Scan the entries below. Return every line that includes "inputs".

(Stored entries)
* * * * * * * * *
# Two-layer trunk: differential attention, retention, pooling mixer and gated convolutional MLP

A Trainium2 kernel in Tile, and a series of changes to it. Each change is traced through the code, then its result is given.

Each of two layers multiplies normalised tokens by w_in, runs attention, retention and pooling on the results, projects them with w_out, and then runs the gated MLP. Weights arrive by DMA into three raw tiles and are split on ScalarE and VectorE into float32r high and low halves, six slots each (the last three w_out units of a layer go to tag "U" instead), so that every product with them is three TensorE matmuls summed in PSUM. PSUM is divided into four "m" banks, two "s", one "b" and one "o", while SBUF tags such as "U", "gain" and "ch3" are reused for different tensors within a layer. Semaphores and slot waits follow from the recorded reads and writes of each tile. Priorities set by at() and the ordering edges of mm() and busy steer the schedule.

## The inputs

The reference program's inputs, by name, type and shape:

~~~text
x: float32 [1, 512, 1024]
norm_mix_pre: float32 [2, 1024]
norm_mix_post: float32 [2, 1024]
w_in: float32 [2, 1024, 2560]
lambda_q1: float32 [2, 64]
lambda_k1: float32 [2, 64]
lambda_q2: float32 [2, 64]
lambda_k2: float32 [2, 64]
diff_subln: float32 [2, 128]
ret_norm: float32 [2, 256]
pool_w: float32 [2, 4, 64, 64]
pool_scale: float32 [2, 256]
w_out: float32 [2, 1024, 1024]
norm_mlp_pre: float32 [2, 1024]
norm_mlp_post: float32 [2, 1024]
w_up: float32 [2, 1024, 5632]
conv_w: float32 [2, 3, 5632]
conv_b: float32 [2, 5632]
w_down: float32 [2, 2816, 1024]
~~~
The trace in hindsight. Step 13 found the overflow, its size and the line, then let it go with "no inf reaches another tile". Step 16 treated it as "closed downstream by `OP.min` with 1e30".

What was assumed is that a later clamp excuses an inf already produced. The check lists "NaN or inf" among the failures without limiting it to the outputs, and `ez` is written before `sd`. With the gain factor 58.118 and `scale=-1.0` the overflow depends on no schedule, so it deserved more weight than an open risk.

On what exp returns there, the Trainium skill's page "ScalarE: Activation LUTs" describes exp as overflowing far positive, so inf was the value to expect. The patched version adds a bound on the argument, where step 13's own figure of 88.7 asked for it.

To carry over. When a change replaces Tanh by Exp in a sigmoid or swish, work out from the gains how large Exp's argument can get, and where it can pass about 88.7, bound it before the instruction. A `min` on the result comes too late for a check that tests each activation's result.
* * * * * * * * *
## Task solution
## The inputs
The reference program's inputs, by name, type and shape:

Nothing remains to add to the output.